EXERCISE
Pick out all lines of the entries that include the word "moves" and copy them.

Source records
____
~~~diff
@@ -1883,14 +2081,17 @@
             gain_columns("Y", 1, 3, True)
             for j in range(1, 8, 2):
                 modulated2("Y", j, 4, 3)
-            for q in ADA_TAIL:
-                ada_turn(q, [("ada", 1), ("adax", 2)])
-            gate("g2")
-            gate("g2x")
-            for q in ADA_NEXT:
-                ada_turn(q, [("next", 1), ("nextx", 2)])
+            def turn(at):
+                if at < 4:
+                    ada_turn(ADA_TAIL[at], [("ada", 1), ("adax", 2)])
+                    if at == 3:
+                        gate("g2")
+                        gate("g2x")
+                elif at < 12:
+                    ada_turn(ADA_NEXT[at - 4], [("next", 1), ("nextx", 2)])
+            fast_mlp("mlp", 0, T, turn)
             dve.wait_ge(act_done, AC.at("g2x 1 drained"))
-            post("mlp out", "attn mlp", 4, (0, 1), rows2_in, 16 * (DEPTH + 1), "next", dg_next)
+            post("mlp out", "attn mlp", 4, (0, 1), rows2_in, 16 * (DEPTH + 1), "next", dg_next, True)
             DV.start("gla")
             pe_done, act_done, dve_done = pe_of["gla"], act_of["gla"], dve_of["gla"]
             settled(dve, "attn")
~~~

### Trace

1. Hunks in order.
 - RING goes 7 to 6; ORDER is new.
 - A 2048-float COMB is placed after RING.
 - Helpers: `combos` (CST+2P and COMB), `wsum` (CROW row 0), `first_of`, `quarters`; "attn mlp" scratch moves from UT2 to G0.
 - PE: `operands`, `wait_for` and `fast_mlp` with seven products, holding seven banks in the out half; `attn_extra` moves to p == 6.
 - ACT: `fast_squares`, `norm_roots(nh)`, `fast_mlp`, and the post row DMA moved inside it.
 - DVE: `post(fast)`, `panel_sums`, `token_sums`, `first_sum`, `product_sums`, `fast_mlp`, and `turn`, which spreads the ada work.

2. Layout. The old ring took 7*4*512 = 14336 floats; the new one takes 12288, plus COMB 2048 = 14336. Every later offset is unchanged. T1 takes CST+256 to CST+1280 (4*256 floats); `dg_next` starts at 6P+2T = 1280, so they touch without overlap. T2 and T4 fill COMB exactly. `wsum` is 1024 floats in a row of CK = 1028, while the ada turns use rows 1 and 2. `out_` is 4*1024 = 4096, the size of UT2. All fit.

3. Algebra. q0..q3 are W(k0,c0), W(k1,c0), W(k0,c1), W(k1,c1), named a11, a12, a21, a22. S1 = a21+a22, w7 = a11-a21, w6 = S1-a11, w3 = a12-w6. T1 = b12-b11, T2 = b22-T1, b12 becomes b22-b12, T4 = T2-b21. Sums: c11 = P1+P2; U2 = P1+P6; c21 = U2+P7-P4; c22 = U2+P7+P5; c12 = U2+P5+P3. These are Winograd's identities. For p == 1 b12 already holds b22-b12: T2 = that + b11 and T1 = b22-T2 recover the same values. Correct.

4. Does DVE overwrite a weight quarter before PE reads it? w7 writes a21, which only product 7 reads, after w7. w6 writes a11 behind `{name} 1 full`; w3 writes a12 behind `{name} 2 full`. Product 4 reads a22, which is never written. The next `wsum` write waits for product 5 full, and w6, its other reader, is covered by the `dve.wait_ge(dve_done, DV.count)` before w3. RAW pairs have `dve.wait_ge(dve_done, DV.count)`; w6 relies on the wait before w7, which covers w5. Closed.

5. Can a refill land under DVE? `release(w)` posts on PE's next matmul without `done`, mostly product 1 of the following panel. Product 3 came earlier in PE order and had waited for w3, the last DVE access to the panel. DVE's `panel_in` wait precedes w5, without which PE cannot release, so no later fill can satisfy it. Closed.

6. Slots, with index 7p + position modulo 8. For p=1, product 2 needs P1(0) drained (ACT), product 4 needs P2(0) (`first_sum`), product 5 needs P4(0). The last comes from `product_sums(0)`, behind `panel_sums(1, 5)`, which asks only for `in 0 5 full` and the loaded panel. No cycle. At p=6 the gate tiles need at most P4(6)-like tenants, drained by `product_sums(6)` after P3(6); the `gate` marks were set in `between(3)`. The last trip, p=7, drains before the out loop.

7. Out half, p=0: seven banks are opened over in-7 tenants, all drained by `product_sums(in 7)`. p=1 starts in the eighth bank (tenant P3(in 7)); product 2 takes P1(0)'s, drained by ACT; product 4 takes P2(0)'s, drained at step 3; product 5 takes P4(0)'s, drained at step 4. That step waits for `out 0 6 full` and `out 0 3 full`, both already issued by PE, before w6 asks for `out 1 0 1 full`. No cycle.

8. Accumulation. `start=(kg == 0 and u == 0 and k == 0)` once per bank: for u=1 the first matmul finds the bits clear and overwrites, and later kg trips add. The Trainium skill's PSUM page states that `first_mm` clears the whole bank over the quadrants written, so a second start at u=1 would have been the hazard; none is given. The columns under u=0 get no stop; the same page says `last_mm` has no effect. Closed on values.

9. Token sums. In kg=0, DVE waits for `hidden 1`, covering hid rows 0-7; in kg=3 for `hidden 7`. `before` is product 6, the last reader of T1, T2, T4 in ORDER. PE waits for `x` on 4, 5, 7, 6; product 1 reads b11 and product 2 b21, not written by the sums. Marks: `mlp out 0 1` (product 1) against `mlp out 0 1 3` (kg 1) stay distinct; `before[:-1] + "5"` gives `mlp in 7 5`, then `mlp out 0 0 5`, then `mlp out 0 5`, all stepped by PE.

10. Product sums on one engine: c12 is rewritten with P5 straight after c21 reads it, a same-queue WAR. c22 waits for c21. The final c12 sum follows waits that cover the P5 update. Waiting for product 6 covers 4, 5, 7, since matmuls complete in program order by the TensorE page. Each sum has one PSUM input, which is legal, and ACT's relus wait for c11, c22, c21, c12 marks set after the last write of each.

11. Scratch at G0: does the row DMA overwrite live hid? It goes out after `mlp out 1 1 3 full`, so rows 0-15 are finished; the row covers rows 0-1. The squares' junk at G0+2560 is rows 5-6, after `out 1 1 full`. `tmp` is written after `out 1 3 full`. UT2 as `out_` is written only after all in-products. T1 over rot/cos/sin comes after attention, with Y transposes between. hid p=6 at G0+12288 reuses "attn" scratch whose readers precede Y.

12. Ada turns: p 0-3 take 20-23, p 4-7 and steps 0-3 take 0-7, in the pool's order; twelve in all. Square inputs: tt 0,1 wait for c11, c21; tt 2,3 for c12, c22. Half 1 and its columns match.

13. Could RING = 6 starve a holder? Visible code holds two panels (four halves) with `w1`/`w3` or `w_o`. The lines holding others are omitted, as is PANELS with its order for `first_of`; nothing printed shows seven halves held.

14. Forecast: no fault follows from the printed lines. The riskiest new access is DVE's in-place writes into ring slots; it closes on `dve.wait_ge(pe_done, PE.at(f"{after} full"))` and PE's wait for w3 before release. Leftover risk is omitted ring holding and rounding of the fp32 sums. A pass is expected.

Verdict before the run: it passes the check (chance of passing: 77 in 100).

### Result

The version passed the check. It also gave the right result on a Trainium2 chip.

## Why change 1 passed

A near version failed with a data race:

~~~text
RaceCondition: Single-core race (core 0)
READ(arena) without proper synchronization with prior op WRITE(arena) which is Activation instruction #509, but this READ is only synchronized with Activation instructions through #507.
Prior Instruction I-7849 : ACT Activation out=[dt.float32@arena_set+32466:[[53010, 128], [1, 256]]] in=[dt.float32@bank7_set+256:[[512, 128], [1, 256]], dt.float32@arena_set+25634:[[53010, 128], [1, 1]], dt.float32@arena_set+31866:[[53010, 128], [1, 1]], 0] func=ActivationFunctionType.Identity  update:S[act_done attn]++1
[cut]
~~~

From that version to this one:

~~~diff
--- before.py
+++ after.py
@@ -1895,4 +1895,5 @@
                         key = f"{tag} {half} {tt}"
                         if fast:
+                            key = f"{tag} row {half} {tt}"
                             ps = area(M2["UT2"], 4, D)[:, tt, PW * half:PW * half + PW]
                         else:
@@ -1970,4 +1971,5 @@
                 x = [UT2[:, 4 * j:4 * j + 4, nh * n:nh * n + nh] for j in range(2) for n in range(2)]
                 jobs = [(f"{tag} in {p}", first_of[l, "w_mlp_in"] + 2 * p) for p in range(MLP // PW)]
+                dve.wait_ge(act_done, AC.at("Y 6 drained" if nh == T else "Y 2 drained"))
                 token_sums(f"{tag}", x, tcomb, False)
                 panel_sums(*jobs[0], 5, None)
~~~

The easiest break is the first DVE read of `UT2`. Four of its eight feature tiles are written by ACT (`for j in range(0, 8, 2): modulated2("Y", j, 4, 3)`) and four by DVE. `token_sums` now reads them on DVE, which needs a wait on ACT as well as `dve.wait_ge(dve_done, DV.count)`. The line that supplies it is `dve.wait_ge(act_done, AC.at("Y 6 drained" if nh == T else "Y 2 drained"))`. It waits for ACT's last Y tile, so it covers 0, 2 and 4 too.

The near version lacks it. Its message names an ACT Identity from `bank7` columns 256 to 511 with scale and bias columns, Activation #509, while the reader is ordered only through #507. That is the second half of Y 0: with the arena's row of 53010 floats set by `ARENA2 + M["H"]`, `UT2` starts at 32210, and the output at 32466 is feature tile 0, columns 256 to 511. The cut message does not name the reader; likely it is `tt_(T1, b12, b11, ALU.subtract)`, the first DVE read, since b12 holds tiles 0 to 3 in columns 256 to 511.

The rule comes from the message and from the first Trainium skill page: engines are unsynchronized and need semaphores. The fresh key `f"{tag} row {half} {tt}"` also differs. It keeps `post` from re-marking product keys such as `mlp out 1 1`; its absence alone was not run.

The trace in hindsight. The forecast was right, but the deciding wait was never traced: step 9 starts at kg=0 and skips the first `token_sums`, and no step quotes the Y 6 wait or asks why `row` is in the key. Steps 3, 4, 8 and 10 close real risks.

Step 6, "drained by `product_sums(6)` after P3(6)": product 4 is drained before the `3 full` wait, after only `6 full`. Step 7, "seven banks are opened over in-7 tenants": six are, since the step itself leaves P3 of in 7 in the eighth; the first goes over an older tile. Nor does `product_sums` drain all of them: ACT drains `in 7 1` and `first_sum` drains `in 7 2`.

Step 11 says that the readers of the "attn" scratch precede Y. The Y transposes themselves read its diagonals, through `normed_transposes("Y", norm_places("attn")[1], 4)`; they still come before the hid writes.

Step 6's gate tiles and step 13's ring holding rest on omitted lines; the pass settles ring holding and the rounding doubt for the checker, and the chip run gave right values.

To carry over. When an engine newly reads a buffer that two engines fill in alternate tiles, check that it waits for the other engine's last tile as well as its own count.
____
OUTPUT OF THE TASK
 - Helpers: `combos` (CST+2P and COMB), `wsum` (CROW row 0), `first_of`, `quarters`; "attn mlp" scratch moves from UT2 to G0.
 - PE: `operands`, `wait_for` and `fast_mlp` with seven products, holding seven banks in the out half; `attn_extra` moves to p == 6.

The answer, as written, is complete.